▸ Work instruction: Somewhere below are a line with "GLA_DV = 128" and a later line with "BLOCK_Q = 128". Output exactly those lines and all lines between them.

▸ Dataset entries:
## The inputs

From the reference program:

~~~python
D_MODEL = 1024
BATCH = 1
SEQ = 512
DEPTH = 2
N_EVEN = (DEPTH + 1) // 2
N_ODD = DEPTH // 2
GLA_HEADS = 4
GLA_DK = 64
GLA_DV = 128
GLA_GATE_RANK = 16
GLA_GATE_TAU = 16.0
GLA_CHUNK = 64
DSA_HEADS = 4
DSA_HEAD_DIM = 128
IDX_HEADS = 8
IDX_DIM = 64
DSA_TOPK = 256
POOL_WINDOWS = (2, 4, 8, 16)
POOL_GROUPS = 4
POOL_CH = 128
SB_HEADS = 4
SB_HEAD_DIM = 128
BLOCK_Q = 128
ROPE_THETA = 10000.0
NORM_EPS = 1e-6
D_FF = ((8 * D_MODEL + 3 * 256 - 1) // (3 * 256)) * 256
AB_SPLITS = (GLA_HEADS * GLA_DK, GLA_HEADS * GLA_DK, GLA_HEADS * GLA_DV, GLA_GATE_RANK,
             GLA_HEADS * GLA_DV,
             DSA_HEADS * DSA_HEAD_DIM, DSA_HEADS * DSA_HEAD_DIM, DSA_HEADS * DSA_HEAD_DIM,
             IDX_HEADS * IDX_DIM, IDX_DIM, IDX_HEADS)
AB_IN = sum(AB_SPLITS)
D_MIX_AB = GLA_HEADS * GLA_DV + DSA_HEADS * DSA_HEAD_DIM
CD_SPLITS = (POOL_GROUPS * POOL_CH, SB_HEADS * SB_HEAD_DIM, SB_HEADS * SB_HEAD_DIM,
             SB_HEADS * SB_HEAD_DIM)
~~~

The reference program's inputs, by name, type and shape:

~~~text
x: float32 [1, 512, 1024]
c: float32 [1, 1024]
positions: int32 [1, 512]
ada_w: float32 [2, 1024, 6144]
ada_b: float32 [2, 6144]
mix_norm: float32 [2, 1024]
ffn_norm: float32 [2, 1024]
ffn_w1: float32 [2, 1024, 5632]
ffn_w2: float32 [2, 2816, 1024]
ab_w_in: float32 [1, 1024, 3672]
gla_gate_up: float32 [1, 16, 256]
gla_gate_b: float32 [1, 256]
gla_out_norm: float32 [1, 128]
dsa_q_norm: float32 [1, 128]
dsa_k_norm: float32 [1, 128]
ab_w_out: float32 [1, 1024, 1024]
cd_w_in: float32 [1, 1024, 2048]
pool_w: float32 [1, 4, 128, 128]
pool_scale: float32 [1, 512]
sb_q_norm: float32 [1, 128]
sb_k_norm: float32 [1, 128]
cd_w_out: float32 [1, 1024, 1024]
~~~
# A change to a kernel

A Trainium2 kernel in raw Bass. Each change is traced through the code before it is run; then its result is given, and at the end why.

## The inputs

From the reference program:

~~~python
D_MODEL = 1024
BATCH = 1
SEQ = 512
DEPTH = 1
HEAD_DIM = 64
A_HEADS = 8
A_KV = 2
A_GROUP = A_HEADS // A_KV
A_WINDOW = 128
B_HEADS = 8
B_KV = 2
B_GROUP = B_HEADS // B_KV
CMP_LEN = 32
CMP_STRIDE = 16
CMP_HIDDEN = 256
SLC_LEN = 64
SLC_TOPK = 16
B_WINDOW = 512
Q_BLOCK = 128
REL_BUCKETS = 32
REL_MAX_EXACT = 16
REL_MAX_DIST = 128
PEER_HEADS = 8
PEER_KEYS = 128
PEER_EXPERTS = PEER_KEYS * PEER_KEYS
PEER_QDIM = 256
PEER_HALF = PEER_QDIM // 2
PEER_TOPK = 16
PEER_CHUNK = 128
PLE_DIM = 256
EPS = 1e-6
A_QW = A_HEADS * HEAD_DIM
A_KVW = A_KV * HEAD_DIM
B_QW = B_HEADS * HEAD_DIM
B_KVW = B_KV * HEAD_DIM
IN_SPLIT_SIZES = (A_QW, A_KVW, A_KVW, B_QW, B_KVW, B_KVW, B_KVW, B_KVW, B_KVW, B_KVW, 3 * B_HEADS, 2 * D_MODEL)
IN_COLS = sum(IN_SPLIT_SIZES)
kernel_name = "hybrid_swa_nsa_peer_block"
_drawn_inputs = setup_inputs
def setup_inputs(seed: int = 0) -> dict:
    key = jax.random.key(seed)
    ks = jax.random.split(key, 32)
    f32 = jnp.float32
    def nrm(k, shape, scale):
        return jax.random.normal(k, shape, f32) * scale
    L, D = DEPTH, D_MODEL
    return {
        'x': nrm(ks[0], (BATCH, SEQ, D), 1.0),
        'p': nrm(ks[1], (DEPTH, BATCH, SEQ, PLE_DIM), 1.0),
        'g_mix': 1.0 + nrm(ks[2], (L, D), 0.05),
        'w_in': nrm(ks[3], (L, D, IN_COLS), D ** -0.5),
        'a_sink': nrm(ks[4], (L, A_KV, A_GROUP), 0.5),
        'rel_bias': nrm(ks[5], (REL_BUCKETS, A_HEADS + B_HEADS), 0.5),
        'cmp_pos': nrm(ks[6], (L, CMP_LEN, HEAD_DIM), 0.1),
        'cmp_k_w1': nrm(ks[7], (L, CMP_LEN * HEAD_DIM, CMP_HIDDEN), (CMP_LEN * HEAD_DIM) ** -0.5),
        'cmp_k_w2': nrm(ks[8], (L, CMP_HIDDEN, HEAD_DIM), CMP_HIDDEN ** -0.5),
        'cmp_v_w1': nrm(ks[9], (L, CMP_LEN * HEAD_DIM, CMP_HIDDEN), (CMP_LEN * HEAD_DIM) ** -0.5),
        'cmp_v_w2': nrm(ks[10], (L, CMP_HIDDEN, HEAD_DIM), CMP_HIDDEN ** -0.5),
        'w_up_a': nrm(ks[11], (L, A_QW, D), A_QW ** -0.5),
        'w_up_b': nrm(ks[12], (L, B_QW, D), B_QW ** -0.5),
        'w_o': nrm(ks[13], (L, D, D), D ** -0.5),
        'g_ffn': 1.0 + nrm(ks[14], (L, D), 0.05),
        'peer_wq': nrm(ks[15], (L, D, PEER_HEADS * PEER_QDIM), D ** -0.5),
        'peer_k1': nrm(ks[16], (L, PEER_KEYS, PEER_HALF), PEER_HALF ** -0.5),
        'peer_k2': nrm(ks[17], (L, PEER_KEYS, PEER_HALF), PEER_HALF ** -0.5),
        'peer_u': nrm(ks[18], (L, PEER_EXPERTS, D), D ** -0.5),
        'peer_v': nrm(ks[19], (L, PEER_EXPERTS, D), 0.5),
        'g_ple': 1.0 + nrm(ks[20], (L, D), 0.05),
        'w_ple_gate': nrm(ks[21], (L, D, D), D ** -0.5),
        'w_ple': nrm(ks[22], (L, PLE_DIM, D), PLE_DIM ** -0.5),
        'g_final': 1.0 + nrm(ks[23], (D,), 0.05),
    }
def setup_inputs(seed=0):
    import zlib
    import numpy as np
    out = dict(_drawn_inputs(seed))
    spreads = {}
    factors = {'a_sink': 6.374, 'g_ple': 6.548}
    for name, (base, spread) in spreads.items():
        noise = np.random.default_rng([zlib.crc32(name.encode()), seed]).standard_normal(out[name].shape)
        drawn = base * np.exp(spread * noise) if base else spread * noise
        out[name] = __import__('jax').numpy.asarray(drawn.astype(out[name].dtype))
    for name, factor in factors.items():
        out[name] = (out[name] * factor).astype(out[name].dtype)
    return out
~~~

▸ Response box:
GLA_DV = 128
GLA_GATE_RANK = 16
GLA_GATE_TAU = 16.0
GLA_CHUNK = 64
DSA_HEADS = 4
DSA_HEAD_DIM = 128
IDX_HEADS = 8
IDX_DIM = 64
DSA_TOPK = 256
POOL_WINDOWS = (2, 4, 8, 16)
POOL_GROUPS = 4
POOL_CH = 128
SB_HEADS = 4
SB_HEAD_DIM = 128
BLOCK_Q = 128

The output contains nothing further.